Collected data entries:

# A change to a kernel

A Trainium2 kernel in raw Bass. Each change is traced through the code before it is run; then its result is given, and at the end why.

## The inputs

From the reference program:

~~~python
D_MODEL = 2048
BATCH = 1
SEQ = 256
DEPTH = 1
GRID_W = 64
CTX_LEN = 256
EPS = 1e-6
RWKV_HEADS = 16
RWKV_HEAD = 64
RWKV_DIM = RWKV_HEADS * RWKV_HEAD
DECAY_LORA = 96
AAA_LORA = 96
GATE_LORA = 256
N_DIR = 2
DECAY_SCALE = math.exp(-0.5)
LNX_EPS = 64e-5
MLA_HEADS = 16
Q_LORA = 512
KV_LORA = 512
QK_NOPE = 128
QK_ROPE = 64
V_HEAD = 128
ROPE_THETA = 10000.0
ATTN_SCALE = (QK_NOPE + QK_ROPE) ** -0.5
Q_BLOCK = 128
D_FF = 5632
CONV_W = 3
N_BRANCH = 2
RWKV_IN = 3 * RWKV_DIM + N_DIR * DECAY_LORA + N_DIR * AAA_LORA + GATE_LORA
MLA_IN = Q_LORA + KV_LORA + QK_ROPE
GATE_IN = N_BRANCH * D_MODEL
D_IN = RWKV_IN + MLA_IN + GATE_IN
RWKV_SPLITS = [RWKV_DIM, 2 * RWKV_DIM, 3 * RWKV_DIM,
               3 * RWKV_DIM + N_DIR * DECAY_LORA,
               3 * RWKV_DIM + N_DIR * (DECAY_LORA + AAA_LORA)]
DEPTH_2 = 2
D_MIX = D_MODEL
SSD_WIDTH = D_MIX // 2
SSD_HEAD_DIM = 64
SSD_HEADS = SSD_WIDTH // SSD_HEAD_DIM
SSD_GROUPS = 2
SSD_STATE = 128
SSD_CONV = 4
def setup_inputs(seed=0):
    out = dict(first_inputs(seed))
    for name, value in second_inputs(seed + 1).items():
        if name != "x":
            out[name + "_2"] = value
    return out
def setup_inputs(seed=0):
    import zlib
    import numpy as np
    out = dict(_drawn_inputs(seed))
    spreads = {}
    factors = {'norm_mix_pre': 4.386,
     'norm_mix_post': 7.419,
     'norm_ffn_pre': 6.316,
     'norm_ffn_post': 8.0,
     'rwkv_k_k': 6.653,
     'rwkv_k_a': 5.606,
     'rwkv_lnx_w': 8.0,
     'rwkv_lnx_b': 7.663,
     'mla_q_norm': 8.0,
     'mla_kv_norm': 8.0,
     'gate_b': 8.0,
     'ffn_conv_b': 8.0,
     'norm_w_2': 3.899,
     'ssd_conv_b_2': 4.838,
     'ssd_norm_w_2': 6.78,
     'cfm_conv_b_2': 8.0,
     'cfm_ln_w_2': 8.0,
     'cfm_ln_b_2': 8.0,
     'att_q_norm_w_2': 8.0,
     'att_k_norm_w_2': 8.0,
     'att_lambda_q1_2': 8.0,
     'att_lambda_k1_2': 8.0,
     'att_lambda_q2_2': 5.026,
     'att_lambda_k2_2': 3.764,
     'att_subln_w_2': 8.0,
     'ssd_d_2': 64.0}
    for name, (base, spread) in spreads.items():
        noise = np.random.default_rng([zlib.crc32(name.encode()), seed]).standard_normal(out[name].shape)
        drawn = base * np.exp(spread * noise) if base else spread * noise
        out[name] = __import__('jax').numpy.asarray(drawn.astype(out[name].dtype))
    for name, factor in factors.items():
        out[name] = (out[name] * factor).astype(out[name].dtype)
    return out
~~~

Problem:
Only the lines above from the one with "GATE_IN = N_BRANCH * D_MODEL" up to and including the one with "SSD_HEAD_DIM = 64" should be repeated, exactly as written.

Result of this task:
GATE_IN = N_BRANCH * D_MODEL
D_IN = RWKV_IN + MLA_IN + GATE_IN
RWKV_SPLITS = [RWKV_DIM, 2 * RWKV_DIM, 3 * RWKV_DIM,
               3 * RWKV_DIM + N_DIR * DECAY_LORA,
               3 * RWKV_DIM + N_DIR * (DECAY_LORA + AAA_LORA)]
DEPTH_2 = 2
D_MIX = D_MODEL
SSD_WIDTH = D_MIX // 2
SSD_HEAD_DIM = 64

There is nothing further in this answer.